### DATA EXTRACTS
- Opening Delimiter -

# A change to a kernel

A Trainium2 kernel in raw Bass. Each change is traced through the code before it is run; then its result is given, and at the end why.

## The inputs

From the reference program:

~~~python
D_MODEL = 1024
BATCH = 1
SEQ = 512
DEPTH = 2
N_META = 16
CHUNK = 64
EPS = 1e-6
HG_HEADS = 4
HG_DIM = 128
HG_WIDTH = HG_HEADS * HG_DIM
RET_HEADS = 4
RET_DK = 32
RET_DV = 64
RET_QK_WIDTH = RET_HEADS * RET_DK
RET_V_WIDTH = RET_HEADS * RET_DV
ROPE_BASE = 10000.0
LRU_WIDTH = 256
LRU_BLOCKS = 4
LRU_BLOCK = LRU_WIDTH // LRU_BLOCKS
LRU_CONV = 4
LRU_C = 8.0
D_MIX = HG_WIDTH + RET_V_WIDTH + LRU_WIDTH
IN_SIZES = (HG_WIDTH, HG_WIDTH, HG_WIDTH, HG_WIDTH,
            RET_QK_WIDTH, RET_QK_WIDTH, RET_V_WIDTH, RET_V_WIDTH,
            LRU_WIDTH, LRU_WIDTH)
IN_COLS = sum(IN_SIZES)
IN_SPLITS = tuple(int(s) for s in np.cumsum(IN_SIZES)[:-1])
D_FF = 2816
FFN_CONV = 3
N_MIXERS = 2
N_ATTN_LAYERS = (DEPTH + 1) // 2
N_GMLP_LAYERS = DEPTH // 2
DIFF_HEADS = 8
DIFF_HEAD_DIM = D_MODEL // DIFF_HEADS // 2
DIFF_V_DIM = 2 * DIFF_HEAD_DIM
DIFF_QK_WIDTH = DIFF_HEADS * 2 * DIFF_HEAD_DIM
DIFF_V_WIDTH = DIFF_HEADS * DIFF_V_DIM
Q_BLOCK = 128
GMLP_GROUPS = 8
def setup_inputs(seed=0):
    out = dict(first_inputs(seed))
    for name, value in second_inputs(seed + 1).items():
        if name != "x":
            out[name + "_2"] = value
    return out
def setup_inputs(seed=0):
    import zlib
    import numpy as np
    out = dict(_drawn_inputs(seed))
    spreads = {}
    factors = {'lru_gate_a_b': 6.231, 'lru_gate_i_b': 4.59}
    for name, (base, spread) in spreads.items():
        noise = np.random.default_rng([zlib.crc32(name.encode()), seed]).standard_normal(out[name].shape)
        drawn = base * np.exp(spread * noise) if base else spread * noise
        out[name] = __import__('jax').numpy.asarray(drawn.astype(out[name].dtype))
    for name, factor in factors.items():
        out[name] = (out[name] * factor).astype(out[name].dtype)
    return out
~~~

- Closing Delimiter -

### YOUR OBJECTIVE
Extract the entries above verbatim.

### TASK SOLUTION
# A change to a kernel

A Trainium2 kernel in raw Bass. Each change is traced through the code before it is run; then its result is given, and at the end why.

## The inputs

From the reference program:

~~~python
D_MODEL = 1024
BATCH = 1
SEQ = 512
DEPTH = 2
N_META = 16
CHUNK = 64
EPS = 1e-6
HG_HEADS = 4
HG_DIM = 128
HG_WIDTH = HG_HEADS * HG_DIM
RET_HEADS = 4
RET_DK = 32
RET_DV = 64
RET_QK_WIDTH = RET_HEADS * RET_DK
RET_V_WIDTH = RET_HEADS * RET_DV
ROPE_BASE = 10000.0
LRU_WIDTH = 256
LRU_BLOCKS = 4
LRU_BLOCK = LRU_WIDTH // LRU_BLOCKS
LRU_CONV = 4
LRU_C = 8.0
D_MIX = HG_WIDTH + RET_V_WIDTH + LRU_WIDTH
IN_SIZES = (HG_WIDTH, HG_WIDTH, HG_WIDTH, HG_WIDTH,
            RET_QK_WIDTH, RET_QK_WIDTH, RET_V_WIDTH, RET_V_WIDTH,
            LRU_WIDTH, LRU_WIDTH)
IN_COLS = sum(IN_SIZES)
IN_SPLITS = tuple(int(s) for s in np.cumsum(IN_SIZES)[:-1])
D_FF = 2816
FFN_CONV = 3
N_MIXERS = 2
N_ATTN_LAYERS = (DEPTH + 1) // 2
N_GMLP_LAYERS = DEPTH // 2
DIFF_HEADS = 8
DIFF_HEAD_DIM = D_MODEL // DIFF_HEADS // 2
DIFF_V_DIM = 2 * DIFF_HEAD_DIM
DIFF_QK_WIDTH = DIFF_HEADS * 2 * DIFF_HEAD_DIM
DIFF_V_WIDTH = DIFF_HEADS * DIFF_V_DIM
Q_BLOCK = 128
GMLP_GROUPS = 8
def setup_inputs(seed=0):
    out = dict(first_inputs(seed))
    for name, value in second_inputs(seed + 1).items():
        if name != "x":
            out[name + "_2"] = value
    return out
def setup_inputs(seed=0):
    import zlib
    import numpy as np
    out = dict(_drawn_inputs(seed))
    spreads = {}
    factors = {'lru_gate_a_b': 6.231, 'lru_gate_i_b': 4.59}
    for name, (base, spread) in spreads.items():
        noise = np.random.default_rng([zlib.crc32(name.encode()), seed]).standard_normal(out[name].shape)
        drawn = base * np.exp(spread * noise) if base else spread * noise
        out[name] = __import__('jax').numpy.asarray(drawn.astype(out[name].dtype))
    for name, factor in factors.items():
        out[name] = (out[name] * factor).astype(out[name].dtype)
    return out
~~~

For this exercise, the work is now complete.